=== Data supplied ===

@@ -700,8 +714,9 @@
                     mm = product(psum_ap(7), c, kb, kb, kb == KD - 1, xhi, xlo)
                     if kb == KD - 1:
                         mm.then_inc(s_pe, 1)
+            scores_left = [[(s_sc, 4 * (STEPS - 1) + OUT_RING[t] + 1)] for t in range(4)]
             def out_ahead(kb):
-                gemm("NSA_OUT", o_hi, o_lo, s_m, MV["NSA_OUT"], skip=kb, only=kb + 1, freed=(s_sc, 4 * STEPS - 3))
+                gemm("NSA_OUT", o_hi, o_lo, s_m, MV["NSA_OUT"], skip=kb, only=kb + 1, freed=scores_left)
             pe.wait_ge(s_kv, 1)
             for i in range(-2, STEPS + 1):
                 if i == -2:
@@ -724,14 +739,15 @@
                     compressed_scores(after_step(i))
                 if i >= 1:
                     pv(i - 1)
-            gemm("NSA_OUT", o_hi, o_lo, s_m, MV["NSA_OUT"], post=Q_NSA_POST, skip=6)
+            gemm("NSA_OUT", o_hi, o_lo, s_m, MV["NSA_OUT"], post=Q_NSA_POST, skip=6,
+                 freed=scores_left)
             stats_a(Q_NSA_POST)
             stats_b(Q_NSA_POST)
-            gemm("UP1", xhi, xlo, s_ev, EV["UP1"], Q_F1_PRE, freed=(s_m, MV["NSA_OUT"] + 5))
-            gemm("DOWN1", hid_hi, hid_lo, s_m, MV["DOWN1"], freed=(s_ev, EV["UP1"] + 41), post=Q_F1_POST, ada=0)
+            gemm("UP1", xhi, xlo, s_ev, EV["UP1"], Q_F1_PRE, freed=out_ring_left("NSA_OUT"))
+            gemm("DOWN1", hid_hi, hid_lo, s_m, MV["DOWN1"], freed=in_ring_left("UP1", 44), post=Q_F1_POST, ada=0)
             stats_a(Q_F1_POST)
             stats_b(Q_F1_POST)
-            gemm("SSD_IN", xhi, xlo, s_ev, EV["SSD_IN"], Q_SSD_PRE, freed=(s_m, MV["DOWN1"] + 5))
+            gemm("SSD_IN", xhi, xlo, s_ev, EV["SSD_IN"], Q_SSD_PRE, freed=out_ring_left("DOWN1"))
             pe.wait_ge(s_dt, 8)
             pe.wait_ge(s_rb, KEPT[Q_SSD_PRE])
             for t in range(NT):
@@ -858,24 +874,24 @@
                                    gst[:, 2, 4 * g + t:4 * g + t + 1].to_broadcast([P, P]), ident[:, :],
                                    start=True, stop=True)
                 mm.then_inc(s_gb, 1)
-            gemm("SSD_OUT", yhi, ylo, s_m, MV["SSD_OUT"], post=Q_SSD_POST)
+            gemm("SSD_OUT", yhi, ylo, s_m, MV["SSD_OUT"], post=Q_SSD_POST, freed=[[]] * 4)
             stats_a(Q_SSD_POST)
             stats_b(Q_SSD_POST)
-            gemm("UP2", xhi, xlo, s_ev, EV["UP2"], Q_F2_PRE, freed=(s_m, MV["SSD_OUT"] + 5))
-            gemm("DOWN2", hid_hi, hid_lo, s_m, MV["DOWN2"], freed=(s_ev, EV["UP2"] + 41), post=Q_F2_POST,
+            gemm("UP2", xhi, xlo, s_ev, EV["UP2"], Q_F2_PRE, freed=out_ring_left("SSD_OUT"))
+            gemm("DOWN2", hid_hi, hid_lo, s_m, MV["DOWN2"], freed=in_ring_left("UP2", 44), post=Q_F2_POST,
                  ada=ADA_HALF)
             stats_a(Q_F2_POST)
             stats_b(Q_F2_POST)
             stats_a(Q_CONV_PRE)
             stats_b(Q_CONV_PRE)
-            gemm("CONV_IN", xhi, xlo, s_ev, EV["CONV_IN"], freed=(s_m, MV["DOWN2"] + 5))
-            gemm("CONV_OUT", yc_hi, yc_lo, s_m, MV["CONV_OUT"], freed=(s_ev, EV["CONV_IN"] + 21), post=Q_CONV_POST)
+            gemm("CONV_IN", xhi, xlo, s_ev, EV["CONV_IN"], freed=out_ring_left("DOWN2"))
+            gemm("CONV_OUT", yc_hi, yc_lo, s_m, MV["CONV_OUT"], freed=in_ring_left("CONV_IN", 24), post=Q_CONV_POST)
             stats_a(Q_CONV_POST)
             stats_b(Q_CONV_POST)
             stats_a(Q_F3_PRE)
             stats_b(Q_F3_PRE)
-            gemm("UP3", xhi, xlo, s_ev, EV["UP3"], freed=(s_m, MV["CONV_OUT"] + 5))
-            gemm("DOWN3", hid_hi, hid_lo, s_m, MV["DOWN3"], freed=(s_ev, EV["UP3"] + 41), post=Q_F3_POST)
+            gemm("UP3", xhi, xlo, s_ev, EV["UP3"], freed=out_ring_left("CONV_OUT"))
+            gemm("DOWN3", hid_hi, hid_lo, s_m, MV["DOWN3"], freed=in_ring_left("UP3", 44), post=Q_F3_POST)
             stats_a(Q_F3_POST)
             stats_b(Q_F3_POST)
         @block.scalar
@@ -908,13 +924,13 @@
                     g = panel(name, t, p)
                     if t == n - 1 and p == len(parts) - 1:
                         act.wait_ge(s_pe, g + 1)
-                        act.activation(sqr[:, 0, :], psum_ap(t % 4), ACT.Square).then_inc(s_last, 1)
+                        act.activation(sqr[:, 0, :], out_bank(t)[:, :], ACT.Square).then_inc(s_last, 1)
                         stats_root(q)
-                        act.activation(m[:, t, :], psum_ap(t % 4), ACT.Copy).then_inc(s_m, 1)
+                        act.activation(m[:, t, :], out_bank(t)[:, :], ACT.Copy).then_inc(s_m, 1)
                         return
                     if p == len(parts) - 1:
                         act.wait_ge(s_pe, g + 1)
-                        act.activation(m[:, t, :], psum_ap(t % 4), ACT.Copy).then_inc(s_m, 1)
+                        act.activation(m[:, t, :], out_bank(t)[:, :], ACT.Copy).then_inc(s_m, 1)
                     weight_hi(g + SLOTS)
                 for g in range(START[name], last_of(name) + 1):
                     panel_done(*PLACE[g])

===

Assigned task
Collect every line with the string "name" from the records, and copy each.

Output below
                     g = panel(name, t, p)
                 for g in range(START[name], last_of(name) + 1):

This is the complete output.